* TASK OBJECTIVE *
Each line in the records below, from the one that contains "9. Pool counts." to the one that contains "10. Halves. For", should be reproduced exactly, the first and last included.
*** Opening GIVEN RECORDS ***
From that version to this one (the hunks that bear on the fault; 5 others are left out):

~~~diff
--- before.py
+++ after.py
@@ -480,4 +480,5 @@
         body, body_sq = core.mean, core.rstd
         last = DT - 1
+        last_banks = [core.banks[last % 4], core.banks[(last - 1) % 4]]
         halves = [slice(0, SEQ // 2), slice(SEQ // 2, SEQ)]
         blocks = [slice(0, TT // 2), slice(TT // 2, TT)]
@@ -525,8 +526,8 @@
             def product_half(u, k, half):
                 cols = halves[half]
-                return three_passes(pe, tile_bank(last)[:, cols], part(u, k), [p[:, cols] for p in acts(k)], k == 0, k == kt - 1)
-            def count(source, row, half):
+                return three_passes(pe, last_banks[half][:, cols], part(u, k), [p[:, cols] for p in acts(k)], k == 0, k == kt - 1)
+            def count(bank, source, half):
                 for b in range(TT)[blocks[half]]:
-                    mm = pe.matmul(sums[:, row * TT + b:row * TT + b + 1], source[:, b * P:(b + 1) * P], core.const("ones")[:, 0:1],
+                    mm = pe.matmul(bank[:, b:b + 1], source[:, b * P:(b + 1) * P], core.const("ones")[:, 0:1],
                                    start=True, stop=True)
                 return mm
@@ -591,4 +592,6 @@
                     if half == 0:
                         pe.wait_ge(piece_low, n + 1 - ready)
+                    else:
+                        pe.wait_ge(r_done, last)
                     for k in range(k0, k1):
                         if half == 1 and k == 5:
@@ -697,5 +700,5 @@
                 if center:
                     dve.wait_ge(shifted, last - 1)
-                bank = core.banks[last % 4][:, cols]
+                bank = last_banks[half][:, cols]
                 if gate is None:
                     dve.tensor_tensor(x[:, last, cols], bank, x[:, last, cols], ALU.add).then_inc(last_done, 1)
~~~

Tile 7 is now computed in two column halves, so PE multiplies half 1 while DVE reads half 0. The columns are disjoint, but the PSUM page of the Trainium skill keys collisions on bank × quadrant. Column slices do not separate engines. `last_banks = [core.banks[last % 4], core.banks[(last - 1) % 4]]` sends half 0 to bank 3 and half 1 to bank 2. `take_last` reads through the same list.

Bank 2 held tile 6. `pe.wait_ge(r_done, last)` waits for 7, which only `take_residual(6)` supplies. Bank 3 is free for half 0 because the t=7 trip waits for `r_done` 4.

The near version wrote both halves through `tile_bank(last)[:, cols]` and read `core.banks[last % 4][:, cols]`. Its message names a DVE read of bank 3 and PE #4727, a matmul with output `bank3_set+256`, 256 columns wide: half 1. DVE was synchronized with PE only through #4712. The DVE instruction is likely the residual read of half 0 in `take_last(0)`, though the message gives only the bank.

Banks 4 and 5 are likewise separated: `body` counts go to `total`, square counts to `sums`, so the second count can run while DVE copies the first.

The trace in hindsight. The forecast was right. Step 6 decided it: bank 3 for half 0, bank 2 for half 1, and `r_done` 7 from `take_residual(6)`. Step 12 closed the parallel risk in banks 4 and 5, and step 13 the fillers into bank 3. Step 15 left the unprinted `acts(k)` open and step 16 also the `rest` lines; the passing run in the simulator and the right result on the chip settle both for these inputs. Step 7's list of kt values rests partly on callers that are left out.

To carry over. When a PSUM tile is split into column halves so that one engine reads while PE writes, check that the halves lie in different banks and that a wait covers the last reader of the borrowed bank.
*** Closing GIVEN RECORDS ***
*** Opening GIVEN RECORDS ***
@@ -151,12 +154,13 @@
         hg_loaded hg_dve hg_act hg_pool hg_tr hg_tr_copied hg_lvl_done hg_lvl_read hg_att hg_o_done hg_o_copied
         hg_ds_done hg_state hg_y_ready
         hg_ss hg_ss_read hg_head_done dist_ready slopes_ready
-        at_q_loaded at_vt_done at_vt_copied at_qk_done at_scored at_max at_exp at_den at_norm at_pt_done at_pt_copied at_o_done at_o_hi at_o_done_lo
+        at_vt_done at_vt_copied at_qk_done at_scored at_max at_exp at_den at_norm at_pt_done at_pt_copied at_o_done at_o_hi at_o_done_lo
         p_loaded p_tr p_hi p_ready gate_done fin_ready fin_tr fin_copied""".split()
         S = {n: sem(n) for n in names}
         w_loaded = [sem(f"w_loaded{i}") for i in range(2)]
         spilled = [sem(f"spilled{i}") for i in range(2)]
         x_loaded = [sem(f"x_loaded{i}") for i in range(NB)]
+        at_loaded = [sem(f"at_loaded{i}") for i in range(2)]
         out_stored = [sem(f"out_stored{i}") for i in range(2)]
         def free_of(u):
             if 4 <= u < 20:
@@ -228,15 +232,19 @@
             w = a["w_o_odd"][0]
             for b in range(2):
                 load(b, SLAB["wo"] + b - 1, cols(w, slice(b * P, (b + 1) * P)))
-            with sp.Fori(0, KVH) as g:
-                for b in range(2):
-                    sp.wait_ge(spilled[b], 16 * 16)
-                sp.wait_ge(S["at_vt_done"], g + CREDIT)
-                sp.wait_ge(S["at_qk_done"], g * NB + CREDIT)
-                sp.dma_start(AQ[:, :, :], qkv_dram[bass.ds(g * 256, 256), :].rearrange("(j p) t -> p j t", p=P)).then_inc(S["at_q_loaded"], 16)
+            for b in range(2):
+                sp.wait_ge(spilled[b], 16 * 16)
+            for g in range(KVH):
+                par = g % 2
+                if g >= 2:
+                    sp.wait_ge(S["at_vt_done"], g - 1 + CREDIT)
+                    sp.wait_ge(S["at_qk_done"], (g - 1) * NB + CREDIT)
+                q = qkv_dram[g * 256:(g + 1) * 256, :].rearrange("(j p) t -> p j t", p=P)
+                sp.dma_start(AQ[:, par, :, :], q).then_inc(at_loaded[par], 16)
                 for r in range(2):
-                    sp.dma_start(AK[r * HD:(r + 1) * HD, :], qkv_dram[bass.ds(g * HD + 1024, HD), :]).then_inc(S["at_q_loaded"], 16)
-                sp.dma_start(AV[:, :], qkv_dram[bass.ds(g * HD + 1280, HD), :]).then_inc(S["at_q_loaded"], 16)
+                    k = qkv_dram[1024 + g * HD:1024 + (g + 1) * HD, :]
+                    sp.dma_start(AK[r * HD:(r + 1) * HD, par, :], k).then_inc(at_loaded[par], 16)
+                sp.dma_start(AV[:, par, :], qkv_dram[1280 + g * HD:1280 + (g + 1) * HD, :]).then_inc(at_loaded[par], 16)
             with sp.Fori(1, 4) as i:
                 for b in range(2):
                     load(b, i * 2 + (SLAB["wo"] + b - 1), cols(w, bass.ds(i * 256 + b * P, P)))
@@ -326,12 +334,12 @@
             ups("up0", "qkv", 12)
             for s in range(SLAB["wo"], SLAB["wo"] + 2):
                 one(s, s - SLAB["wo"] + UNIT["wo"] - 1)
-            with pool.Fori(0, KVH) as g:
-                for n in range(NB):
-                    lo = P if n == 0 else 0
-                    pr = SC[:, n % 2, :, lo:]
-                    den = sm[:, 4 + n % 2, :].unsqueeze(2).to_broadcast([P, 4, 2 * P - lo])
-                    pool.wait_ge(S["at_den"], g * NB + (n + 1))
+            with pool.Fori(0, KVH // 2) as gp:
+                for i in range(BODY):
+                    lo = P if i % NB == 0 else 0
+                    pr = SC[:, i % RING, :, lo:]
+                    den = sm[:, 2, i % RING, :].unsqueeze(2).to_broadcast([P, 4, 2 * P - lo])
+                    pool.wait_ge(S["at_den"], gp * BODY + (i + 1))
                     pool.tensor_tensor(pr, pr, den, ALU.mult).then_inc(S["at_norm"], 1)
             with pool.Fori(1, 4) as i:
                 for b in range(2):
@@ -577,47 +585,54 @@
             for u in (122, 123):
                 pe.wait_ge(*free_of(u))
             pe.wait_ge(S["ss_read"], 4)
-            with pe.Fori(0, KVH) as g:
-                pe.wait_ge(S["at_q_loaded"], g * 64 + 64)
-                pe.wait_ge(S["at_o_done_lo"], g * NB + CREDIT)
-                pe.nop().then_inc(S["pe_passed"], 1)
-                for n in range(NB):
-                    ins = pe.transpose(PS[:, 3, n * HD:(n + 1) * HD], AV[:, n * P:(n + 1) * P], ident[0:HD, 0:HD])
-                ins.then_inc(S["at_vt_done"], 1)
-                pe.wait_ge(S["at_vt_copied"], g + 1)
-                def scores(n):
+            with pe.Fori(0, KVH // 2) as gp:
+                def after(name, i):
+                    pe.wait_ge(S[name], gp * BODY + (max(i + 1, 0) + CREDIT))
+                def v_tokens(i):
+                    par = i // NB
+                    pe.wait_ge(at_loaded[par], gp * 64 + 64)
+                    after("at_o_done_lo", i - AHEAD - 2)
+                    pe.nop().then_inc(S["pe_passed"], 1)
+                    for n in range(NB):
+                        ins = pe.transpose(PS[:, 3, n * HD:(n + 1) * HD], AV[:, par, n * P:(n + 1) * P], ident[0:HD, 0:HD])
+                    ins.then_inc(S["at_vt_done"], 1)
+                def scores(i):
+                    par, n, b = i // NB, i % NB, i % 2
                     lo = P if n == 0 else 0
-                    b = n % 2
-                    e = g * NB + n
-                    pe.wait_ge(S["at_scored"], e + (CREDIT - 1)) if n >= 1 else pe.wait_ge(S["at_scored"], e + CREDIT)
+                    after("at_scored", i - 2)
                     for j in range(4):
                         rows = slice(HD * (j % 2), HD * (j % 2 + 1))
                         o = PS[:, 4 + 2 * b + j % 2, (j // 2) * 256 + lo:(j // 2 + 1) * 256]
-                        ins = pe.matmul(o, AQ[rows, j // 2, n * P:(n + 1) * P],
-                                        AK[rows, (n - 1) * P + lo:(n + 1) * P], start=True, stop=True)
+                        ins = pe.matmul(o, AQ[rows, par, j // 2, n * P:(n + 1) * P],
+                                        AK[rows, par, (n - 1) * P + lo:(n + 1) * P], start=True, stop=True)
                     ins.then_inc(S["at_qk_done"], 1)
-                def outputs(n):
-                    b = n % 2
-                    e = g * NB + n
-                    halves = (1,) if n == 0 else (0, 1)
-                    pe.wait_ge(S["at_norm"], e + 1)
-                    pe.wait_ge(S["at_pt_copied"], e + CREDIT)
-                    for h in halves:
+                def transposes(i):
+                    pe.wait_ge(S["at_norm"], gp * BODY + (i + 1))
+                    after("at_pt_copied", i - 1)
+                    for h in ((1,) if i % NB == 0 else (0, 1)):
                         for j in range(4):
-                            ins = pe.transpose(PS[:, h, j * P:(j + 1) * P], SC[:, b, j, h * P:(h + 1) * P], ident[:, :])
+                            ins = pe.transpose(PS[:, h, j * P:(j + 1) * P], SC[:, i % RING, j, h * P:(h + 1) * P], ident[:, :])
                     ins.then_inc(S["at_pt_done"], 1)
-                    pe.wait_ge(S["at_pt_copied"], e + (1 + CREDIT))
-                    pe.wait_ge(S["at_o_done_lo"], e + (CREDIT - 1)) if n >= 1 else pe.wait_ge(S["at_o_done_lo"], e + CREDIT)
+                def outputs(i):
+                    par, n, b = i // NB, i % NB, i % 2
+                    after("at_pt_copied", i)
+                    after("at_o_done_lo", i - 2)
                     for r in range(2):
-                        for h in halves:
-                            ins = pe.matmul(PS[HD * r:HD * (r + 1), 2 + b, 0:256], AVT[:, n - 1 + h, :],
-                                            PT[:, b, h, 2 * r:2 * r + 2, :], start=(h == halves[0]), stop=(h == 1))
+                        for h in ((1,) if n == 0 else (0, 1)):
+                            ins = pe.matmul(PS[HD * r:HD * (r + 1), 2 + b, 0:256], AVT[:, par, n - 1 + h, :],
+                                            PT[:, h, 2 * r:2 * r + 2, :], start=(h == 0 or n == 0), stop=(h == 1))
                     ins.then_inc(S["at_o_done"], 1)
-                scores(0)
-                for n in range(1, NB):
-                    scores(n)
*** Closing GIVEN RECORDS ***
*** Opening GIVEN RECORDS ***
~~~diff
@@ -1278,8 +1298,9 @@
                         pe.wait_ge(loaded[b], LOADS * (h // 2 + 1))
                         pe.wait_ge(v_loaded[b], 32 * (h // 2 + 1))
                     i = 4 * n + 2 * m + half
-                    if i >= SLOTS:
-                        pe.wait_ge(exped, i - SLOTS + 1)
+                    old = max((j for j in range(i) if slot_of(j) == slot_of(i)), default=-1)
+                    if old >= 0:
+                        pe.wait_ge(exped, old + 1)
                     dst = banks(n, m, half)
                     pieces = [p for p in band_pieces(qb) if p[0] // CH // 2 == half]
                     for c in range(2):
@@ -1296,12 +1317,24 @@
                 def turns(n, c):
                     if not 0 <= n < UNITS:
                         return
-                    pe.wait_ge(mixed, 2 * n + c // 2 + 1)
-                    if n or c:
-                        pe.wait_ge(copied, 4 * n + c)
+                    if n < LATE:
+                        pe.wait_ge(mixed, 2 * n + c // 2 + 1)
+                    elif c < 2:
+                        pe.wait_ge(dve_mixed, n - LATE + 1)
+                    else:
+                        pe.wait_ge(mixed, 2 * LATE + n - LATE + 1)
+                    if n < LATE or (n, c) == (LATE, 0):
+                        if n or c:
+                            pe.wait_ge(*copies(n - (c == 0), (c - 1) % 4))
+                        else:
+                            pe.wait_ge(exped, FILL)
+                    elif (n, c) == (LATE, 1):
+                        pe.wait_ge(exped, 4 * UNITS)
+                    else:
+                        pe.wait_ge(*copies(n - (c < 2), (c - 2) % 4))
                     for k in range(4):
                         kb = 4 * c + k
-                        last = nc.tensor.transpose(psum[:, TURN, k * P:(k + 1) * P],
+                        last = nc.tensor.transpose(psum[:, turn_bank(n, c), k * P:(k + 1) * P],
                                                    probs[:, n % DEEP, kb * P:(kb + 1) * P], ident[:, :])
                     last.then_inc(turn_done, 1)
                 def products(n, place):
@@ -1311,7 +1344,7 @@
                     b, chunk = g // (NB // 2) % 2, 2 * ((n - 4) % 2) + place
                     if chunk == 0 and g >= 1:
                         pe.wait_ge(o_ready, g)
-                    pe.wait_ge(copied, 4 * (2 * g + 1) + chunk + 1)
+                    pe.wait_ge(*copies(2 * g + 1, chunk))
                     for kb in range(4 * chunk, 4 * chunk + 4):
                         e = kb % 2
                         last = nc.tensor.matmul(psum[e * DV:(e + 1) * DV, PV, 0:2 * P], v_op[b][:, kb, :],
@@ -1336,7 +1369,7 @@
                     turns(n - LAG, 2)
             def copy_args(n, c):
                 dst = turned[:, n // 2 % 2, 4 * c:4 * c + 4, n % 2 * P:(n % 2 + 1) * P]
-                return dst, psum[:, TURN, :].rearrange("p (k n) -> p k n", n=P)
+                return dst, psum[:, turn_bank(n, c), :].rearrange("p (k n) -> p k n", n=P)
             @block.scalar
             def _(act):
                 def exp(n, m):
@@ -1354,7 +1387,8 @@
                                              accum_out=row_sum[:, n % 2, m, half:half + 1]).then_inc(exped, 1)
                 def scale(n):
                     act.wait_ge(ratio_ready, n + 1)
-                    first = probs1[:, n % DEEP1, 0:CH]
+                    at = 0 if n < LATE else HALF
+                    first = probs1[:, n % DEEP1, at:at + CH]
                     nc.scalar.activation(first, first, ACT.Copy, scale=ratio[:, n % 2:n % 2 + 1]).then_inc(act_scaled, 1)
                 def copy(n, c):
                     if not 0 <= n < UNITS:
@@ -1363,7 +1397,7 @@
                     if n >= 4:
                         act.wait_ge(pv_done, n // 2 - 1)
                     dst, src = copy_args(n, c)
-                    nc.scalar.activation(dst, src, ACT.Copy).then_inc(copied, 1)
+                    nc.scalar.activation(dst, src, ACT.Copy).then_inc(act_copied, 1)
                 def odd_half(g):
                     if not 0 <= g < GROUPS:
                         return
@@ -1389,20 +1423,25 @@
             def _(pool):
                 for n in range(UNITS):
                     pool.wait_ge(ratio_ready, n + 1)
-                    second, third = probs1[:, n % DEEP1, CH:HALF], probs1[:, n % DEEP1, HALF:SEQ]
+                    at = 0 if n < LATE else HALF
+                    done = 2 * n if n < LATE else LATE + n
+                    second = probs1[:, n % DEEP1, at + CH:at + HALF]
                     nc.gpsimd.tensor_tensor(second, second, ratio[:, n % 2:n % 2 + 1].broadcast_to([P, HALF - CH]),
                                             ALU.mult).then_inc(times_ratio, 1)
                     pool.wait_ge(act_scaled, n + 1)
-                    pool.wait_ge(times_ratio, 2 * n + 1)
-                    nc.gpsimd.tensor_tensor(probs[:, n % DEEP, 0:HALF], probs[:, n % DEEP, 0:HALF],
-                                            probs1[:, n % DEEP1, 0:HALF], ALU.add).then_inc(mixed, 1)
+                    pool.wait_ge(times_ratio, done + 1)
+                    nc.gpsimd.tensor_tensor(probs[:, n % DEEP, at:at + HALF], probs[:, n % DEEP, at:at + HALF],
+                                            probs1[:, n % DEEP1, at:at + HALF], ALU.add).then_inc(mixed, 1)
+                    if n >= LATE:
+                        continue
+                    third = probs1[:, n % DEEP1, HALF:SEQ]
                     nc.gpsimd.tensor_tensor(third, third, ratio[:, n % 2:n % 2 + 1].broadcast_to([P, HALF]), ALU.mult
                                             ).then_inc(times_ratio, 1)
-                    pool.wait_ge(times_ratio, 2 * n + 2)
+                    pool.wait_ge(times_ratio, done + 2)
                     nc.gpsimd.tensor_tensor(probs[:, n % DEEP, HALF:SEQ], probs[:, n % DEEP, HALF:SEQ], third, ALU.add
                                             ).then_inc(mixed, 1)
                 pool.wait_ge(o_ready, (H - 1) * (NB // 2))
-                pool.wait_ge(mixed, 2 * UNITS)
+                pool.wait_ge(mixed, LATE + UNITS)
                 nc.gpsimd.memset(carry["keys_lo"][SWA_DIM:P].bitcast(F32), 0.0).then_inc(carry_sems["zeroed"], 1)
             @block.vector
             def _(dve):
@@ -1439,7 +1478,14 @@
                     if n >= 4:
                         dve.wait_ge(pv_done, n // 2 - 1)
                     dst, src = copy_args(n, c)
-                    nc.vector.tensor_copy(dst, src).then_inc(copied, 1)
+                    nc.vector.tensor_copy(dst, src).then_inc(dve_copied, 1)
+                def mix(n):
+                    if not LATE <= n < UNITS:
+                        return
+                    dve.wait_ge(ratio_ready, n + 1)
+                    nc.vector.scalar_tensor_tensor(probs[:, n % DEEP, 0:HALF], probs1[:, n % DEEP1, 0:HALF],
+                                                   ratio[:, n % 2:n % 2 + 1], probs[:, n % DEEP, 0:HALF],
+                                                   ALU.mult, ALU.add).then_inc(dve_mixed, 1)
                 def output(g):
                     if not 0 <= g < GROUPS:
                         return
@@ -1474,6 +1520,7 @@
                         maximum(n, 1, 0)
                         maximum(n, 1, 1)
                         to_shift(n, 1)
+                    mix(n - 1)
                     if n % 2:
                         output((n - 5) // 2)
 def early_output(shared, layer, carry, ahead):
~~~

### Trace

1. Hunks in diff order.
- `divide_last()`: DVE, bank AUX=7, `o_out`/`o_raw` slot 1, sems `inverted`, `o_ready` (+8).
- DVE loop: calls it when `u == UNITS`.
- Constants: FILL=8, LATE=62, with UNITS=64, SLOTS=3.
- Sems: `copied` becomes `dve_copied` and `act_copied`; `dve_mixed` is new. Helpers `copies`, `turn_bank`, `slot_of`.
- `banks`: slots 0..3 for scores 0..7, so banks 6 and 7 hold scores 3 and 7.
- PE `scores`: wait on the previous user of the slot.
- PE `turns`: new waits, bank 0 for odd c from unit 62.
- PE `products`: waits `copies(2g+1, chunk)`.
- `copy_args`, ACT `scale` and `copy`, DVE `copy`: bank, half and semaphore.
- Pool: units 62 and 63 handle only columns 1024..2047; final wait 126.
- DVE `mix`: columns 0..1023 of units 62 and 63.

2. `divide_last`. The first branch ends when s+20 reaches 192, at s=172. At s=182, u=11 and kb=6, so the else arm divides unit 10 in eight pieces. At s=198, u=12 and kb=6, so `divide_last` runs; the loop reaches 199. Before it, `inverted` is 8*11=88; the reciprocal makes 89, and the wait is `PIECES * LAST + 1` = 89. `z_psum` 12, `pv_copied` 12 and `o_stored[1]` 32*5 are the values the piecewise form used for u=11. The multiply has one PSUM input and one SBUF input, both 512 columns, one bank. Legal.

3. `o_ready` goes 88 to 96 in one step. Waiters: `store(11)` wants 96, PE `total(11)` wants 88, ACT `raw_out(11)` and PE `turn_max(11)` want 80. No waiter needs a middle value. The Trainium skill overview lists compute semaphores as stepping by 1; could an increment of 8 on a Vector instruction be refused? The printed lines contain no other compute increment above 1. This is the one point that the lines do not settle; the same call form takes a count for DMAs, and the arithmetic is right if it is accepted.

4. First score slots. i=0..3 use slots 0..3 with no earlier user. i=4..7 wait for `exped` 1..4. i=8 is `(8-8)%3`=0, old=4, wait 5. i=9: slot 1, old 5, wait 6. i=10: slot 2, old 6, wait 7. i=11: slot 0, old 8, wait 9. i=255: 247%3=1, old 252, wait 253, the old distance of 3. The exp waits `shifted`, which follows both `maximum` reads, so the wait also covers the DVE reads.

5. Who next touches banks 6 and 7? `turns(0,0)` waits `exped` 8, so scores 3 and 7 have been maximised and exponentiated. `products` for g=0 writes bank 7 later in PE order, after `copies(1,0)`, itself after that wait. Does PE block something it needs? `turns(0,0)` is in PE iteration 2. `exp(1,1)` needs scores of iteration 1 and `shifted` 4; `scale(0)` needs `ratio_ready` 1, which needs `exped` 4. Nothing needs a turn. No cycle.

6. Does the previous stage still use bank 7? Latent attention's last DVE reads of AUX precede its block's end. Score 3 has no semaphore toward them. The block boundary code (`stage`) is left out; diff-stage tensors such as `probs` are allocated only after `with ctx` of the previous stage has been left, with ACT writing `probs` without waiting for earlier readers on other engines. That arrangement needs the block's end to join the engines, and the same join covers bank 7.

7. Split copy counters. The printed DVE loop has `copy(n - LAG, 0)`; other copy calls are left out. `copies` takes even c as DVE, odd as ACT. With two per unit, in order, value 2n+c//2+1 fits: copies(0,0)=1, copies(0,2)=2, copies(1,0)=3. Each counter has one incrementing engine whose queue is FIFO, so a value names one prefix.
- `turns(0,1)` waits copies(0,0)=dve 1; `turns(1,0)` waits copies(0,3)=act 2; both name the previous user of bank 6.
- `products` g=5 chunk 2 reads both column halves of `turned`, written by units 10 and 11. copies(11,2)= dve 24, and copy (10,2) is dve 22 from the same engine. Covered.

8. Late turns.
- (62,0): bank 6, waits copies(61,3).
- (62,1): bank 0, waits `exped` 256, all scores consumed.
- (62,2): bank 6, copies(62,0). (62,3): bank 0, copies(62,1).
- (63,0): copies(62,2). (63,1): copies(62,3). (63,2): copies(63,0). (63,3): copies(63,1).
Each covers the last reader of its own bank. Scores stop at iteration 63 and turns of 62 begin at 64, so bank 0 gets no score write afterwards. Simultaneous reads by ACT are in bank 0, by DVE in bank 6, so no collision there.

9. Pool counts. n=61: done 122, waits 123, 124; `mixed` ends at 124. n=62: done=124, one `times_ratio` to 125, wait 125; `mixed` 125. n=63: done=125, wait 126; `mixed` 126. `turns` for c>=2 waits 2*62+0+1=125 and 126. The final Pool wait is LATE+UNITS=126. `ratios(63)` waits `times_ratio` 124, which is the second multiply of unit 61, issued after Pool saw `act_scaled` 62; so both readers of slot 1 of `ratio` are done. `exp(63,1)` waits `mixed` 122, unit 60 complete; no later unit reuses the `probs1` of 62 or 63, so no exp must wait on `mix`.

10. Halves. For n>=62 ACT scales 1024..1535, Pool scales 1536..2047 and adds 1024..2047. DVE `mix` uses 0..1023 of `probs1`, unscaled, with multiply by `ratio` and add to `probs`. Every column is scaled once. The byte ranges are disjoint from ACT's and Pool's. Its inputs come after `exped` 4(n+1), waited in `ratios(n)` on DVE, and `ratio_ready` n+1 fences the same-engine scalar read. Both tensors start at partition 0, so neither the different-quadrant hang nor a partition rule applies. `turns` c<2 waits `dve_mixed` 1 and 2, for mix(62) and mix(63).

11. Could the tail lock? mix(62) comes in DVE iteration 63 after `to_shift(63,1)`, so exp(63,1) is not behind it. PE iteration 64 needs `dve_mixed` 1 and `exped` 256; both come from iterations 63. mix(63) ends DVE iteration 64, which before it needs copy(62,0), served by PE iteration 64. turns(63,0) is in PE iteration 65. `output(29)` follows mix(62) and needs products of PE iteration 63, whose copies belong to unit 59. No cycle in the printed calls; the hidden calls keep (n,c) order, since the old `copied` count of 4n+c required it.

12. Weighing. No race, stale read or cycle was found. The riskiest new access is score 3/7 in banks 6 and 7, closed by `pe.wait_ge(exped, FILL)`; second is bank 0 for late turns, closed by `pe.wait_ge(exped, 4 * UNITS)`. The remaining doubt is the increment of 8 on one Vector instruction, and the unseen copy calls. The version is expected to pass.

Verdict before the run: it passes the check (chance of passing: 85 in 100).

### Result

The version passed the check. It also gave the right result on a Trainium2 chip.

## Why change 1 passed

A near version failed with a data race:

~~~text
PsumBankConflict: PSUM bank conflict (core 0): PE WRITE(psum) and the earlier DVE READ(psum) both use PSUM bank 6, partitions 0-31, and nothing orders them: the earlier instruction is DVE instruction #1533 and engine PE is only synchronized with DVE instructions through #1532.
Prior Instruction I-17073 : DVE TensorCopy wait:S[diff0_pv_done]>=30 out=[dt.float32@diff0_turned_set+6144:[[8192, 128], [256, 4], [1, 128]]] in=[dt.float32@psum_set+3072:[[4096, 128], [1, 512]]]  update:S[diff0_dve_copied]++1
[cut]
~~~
*** Closing GIVEN RECORDS ***
* ANSWER BOX *
9. Pool counts. n=61: done 122, waits 123, 124; `mixed` ends at 124. n=62: done=124, one `times_ratio` to 125, wait 125; `mixed` 125. n=63: done=125, wait 126; `mixed` 126. `turns` for c>=2 waits 2*62+0+1=125 and 126. The final Pool wait is LATE+UNITS=126. `ratios(63)` waits `times_ratio` 124, which is the second multiply of unit 61, issued after Pool saw `act_scaled` 62; so both readers of slot 1 of `ratio` are done. `exp(63,1)` waits `mixed` 122, unit 60 complete; no later unit reuses the `probs1` of 62 or 63, so no exp must wait on `mix`.

10. Halves. For n>=62 ACT scales 1024..1535, Pool scales 1536..2047 and adds 1024..2047. DVE `mix` uses 0..1023 of `probs1`, unscaled, with multiply by `ratio` and add to `probs`. Every column is scaled once. The byte ranges are disjoint from ACT's and Pool's. Its inputs come after `exped` 4(n+1), waited in `ratios(n)` on DVE, and `ratio_ready` n+1 fences the same-engine scalar read. Both tensors start at partition 0, so neither the different-quadrant hang nor a partition rule applies. `turns` c<2 waits `dve_mixed` 1 and 2, for mix(62) and mix(63).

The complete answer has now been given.